(Task to carry out) Check every line in the listing below for "stop". Copy the ones where it occurs.

(Extracted data)
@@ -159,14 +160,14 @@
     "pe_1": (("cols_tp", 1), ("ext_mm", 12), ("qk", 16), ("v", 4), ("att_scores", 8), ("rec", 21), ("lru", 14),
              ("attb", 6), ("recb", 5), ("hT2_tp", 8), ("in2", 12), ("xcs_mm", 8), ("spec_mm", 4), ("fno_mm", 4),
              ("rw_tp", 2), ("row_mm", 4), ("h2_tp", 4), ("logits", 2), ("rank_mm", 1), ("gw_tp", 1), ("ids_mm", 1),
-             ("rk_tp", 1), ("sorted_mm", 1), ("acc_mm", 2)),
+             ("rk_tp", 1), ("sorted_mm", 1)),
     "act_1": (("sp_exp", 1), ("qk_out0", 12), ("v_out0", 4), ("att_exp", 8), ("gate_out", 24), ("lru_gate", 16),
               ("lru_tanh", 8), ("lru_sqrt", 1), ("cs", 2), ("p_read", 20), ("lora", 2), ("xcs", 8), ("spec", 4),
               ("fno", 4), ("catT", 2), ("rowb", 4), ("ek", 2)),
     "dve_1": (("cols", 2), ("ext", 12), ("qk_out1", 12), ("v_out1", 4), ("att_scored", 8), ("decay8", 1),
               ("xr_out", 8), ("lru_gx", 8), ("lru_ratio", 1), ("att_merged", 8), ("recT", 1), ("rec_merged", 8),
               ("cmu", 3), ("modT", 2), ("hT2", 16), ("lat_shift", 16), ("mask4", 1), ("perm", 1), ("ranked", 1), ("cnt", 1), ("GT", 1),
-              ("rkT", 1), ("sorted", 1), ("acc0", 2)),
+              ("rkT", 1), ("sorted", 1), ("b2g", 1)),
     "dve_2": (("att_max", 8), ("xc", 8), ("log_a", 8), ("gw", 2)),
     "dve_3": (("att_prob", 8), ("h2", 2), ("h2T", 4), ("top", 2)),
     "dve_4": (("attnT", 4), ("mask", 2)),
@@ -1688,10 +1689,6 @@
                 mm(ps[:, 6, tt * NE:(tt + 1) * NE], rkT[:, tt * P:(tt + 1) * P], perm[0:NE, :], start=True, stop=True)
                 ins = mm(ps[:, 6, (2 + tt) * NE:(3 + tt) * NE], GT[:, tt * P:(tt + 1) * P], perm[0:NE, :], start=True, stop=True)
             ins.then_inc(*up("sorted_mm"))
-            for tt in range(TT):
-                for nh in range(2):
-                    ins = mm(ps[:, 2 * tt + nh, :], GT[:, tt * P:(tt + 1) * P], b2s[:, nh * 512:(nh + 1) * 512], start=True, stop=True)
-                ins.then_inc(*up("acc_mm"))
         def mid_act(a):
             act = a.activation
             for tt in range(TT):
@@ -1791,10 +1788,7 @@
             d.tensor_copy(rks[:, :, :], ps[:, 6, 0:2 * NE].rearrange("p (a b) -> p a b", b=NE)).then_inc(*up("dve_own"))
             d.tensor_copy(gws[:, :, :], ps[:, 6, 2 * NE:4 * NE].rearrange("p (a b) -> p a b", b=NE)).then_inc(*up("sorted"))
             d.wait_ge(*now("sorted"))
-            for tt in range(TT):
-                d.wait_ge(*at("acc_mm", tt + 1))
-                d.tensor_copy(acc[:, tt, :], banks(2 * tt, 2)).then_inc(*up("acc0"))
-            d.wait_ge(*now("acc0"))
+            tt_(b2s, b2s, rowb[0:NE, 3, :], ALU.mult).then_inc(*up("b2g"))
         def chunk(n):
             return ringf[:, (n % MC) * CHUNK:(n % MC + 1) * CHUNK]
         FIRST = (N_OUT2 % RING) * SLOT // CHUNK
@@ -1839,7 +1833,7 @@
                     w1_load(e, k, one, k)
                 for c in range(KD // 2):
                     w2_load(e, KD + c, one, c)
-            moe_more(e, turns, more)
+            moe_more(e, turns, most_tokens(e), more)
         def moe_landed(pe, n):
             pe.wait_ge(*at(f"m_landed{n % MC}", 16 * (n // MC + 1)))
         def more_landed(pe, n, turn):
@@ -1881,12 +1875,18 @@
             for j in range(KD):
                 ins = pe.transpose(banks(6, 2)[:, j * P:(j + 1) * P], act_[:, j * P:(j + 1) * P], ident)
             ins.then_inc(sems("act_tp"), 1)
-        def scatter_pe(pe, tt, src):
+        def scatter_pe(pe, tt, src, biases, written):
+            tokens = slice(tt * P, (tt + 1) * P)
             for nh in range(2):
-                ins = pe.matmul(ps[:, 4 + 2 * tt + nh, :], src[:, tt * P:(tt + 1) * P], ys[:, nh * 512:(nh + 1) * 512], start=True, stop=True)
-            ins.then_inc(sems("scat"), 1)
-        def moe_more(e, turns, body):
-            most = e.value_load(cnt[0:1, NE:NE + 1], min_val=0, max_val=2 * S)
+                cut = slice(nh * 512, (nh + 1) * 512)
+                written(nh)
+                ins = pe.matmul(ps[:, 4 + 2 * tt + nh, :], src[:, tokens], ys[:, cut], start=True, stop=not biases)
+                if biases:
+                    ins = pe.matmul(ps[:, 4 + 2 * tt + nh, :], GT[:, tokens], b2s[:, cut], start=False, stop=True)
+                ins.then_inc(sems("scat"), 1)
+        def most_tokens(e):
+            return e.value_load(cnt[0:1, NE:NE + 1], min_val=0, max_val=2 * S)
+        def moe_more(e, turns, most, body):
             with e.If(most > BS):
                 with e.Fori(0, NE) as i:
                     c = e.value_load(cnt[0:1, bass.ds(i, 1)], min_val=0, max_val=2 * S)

(Answer box)
                 mm(ps[:, 6, tt * NE:(tt + 1) * NE], rkT[:, tt * P:(tt + 1) * P], perm[0:NE, :], start=True, stop=True)
                 ins = mm(ps[:, 6, (2 + tt) * NE:(3 + tt) * NE], GT[:, tt * P:(tt + 1) * P], perm[0:NE, :], start=True, stop=True)
-                    ins = mm(ps[:, 2 * tt + nh, :], GT[:, tt * P:(tt + 1) * P], b2s[:, nh * 512:(nh + 1) * 512], start=True, stop=True)
-                ins = pe.matmul(ps[:, 4 + 2 * tt + nh, :], src[:, tt * P:(tt + 1) * P], ys[:, nh * 512:(nh + 1) * 512], start=True, stop=True)
+                ins = pe.matmul(ps[:, 4 + 2 * tt + nh, :], src[:, tokens], ys[:, cut], start=True, stop=not biases)
+                    ins = pe.matmul(ps[:, 4 + 2 * tt + nh, :], GT[:, tokens], b2s[:, cut], start=False, stop=True)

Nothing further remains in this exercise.